[Dataset entries]
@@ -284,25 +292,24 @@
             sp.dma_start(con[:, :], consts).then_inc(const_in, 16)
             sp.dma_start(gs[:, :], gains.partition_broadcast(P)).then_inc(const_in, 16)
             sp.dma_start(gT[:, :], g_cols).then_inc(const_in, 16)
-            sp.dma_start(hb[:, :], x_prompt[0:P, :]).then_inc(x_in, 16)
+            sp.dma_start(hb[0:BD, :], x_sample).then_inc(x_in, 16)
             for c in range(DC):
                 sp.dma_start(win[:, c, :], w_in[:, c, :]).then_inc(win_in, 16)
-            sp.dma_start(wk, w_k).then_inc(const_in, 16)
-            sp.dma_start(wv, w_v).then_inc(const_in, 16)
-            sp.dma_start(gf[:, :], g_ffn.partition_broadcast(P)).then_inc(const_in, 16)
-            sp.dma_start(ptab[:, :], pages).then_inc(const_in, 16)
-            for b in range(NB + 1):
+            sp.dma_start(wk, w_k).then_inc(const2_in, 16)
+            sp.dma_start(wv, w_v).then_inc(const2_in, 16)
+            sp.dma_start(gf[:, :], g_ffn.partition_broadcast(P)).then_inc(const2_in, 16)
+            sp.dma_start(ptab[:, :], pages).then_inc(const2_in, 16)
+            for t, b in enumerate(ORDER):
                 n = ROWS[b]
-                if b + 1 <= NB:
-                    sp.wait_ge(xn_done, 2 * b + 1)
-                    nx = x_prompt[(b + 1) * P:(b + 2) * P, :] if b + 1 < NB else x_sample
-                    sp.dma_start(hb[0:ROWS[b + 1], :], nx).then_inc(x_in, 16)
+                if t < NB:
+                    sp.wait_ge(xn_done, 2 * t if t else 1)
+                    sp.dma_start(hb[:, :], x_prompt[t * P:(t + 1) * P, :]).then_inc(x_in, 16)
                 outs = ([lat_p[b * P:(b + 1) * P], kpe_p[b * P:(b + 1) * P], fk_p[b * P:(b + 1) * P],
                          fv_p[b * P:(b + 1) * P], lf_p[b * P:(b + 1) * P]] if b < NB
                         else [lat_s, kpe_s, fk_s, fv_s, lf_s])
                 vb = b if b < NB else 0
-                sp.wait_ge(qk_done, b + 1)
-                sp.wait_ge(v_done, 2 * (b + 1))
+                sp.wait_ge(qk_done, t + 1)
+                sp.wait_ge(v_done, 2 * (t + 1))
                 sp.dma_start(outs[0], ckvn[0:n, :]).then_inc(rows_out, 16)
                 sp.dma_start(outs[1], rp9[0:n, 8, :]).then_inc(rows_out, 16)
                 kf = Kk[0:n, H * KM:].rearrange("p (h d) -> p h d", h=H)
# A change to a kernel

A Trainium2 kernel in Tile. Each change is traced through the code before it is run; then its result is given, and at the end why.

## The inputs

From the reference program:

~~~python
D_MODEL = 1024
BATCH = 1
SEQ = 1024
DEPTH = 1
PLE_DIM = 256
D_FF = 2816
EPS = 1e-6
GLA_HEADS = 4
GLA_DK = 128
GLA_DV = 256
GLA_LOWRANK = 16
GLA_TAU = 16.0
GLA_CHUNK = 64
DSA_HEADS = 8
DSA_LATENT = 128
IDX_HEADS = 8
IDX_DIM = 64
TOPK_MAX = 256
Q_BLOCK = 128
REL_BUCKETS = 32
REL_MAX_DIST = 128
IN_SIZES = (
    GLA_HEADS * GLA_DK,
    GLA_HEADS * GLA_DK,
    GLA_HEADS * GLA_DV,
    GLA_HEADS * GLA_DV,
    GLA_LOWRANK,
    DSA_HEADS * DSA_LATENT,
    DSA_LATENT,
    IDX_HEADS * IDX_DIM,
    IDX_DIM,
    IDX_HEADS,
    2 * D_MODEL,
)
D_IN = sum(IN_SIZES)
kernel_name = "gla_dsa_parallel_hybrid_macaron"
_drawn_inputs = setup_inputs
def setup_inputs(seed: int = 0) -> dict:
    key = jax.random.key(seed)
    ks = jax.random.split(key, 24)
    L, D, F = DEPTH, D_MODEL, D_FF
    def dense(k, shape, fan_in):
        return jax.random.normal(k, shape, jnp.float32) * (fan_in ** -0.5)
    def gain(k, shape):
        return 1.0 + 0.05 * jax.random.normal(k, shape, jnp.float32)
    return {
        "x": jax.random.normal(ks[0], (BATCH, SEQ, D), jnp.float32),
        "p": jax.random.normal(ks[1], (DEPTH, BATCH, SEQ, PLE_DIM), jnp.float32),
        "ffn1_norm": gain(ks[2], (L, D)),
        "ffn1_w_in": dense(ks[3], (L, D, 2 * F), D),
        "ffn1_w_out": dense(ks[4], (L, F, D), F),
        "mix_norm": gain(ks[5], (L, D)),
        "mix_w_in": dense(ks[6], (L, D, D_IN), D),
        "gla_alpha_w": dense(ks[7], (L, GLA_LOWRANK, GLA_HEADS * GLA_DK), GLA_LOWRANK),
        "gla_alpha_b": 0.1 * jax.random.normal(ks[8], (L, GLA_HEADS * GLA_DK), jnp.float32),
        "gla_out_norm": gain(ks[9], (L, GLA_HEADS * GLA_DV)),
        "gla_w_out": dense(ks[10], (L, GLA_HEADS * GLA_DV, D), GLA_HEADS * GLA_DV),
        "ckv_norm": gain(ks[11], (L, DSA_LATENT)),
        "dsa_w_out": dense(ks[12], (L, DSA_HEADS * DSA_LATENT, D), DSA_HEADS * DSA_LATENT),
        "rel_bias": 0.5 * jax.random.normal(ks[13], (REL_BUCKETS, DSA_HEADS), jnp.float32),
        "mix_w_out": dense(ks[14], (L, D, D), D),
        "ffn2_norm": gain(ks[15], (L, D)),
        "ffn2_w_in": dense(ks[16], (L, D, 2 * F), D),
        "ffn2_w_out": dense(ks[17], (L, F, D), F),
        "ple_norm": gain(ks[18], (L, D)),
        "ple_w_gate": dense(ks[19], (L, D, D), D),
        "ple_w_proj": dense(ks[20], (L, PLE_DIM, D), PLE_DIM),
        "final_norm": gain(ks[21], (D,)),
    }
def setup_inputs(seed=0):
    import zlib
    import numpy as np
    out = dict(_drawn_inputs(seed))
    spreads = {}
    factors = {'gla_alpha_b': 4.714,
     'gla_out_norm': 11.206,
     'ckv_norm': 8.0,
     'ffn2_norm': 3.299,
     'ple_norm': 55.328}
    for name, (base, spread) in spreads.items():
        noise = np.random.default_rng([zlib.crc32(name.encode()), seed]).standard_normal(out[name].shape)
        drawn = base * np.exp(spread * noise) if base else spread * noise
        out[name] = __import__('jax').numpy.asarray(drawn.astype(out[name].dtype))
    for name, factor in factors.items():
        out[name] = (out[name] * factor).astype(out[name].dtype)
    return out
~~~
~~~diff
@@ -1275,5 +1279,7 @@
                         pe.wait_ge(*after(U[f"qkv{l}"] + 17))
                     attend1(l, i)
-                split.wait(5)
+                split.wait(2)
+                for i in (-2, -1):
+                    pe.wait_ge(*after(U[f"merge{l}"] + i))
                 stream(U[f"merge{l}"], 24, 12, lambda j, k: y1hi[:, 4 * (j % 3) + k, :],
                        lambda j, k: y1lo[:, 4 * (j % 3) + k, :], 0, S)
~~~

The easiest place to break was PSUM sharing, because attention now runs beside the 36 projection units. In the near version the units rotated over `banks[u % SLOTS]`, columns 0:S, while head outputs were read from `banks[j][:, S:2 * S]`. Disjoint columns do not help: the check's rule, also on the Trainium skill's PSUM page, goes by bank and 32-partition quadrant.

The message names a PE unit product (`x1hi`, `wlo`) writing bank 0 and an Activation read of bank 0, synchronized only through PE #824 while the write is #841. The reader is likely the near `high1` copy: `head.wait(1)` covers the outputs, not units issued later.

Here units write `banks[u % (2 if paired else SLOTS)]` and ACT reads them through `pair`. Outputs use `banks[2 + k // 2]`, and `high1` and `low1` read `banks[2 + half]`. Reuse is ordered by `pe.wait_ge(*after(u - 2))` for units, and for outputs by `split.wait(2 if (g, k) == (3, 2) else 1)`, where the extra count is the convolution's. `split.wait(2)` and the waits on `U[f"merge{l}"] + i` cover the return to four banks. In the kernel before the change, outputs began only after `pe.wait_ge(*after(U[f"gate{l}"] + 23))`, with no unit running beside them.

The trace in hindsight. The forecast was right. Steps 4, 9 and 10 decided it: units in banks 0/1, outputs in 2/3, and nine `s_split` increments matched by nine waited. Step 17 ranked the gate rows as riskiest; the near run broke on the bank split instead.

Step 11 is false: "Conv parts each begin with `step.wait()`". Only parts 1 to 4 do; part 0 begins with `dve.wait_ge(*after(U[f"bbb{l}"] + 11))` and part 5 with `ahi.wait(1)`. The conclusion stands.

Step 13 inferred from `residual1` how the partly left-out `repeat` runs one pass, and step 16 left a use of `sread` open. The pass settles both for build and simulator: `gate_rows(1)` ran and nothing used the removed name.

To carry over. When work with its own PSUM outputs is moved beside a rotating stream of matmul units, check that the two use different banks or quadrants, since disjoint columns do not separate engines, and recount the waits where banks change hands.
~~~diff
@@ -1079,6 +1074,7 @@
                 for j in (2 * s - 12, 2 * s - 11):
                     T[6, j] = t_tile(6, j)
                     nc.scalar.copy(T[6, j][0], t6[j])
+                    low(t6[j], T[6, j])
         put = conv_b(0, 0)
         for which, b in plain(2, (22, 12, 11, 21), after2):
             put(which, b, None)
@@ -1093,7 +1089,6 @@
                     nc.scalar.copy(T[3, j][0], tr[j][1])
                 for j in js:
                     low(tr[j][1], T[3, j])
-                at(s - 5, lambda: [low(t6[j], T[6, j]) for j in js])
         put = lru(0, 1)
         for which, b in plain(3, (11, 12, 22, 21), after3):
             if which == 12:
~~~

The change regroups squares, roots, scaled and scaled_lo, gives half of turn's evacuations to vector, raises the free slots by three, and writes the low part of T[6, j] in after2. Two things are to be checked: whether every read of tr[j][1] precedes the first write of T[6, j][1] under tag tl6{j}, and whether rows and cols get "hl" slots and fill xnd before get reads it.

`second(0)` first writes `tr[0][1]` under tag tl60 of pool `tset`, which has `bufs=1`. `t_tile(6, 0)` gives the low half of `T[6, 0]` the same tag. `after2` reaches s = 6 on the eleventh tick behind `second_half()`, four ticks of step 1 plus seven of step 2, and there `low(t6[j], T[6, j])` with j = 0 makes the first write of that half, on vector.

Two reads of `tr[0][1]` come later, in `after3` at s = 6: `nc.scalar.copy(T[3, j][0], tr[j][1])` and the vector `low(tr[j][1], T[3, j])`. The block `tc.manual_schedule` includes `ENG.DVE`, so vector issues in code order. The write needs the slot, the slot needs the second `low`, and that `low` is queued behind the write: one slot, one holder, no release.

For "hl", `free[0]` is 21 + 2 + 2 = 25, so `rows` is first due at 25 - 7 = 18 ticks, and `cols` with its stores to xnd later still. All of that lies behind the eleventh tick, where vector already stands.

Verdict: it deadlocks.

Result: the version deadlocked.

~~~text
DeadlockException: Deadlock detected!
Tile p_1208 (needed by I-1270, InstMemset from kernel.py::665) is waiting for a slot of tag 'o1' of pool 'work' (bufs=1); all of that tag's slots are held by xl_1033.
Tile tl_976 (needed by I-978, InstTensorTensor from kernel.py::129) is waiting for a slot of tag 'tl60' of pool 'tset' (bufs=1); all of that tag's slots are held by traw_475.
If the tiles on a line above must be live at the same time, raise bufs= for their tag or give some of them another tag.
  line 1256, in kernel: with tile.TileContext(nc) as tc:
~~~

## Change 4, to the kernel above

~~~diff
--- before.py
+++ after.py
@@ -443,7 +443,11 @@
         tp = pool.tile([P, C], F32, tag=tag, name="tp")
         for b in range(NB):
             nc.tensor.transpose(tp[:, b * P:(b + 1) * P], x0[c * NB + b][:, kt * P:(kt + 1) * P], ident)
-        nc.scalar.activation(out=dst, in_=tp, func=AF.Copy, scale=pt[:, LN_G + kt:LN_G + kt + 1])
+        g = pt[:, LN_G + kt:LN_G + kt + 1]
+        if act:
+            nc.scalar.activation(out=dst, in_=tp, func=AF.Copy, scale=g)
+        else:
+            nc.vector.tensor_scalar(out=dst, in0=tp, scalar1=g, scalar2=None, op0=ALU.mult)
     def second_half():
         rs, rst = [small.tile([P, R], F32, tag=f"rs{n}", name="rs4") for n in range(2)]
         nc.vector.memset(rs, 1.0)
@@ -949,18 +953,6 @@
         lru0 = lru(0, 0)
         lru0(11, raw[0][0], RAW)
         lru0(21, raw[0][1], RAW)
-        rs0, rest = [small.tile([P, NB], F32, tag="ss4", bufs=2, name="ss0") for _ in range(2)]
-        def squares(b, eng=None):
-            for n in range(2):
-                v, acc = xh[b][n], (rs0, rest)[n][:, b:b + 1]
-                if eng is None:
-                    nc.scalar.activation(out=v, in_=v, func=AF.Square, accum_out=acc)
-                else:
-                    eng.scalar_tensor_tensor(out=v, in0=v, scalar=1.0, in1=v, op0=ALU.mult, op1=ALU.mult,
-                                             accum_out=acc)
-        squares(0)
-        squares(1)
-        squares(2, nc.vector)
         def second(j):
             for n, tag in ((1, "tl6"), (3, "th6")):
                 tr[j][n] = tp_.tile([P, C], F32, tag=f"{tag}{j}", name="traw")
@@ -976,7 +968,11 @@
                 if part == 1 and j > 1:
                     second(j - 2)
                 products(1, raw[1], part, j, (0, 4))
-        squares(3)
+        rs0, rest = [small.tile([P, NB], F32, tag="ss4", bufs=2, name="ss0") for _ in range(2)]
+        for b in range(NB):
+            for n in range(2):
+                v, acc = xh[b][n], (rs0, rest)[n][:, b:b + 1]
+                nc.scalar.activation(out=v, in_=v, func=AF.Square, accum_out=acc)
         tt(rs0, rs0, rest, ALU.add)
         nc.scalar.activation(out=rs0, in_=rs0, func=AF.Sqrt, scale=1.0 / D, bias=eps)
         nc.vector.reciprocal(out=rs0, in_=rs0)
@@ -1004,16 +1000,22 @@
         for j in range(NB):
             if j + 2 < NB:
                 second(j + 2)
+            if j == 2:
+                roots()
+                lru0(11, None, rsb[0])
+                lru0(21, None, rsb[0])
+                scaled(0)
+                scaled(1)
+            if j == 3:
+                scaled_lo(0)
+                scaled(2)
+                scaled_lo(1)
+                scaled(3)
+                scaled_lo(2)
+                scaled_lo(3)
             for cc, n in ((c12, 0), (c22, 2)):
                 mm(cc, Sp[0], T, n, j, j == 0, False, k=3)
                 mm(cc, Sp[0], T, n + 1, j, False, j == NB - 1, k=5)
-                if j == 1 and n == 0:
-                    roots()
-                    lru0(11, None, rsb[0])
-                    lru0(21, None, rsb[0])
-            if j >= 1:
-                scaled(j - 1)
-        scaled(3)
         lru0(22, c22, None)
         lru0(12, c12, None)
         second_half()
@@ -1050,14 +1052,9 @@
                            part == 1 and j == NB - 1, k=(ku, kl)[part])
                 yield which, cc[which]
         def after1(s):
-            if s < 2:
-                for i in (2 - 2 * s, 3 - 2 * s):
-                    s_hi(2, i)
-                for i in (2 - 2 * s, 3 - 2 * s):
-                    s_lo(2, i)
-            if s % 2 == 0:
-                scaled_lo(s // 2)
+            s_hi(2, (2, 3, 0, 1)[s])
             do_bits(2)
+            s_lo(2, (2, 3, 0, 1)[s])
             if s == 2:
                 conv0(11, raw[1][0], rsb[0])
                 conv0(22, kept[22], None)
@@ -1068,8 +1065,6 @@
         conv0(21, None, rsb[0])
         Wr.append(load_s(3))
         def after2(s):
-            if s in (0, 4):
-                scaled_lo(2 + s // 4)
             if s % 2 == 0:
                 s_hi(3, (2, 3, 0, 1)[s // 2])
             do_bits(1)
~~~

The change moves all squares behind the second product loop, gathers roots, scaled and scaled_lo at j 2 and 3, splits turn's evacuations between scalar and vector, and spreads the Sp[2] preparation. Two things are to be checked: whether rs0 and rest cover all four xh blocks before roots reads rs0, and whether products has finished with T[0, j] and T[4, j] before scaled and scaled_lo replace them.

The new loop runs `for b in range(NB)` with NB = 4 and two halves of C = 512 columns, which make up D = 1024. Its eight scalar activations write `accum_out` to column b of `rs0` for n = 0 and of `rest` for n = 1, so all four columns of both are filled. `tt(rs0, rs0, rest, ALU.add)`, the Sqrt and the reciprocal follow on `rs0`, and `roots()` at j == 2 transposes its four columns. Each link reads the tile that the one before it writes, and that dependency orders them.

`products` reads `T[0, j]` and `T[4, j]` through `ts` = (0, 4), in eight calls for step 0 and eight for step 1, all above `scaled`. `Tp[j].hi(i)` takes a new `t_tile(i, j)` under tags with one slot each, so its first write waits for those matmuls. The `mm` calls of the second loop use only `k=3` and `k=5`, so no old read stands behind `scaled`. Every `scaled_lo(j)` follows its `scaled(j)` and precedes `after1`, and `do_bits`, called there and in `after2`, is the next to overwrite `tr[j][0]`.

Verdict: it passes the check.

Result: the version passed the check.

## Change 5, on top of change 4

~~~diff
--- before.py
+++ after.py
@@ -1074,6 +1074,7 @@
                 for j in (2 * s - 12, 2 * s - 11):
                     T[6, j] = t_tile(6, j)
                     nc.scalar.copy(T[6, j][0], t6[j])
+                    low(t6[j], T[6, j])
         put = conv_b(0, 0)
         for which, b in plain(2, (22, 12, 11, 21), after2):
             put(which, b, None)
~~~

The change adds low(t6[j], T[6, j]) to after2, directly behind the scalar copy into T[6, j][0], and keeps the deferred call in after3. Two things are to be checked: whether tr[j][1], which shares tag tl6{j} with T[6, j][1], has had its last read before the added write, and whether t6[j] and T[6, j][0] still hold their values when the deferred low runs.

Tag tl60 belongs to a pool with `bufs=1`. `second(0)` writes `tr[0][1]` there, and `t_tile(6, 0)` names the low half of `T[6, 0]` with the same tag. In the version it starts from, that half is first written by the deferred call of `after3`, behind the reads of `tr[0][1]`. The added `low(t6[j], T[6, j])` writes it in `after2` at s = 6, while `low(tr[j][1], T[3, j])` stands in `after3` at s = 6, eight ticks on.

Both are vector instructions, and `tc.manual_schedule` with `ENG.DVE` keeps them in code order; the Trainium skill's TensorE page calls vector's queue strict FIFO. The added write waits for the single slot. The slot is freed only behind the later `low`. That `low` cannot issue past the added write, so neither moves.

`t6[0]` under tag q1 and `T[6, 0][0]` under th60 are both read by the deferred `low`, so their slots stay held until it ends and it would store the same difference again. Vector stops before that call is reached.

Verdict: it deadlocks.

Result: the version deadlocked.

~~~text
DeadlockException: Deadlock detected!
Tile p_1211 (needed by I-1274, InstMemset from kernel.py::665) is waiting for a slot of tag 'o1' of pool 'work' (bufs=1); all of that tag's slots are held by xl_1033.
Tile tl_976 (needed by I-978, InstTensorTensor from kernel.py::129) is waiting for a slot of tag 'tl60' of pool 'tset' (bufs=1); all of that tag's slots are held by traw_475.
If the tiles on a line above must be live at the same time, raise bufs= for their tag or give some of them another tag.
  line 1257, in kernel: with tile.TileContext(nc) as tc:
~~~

◆ **Exercise goal**: Search the records for the string "PSUM" and report each line that has it.

◆ **Answer to the problem**:
The easiest place to break was PSUM sharing, because attention now runs beside the 36 projection units. In the near version the units rotated over `banks[u % SLOTS]`, columns 0:S, while head outputs were read from `banks[j][:, S:2 * S]`. Disjoint columns do not help: the check's rule, also on the Trainium skill's PSUM page, goes by bank and 32-partition quadrant.
To carry over. When work with its own PSUM outputs is moved beside a rotating stream of matmul units, check that the two use different banks or quadrants, since disjoint columns do not separate engines, and recount the waits where banks change hands.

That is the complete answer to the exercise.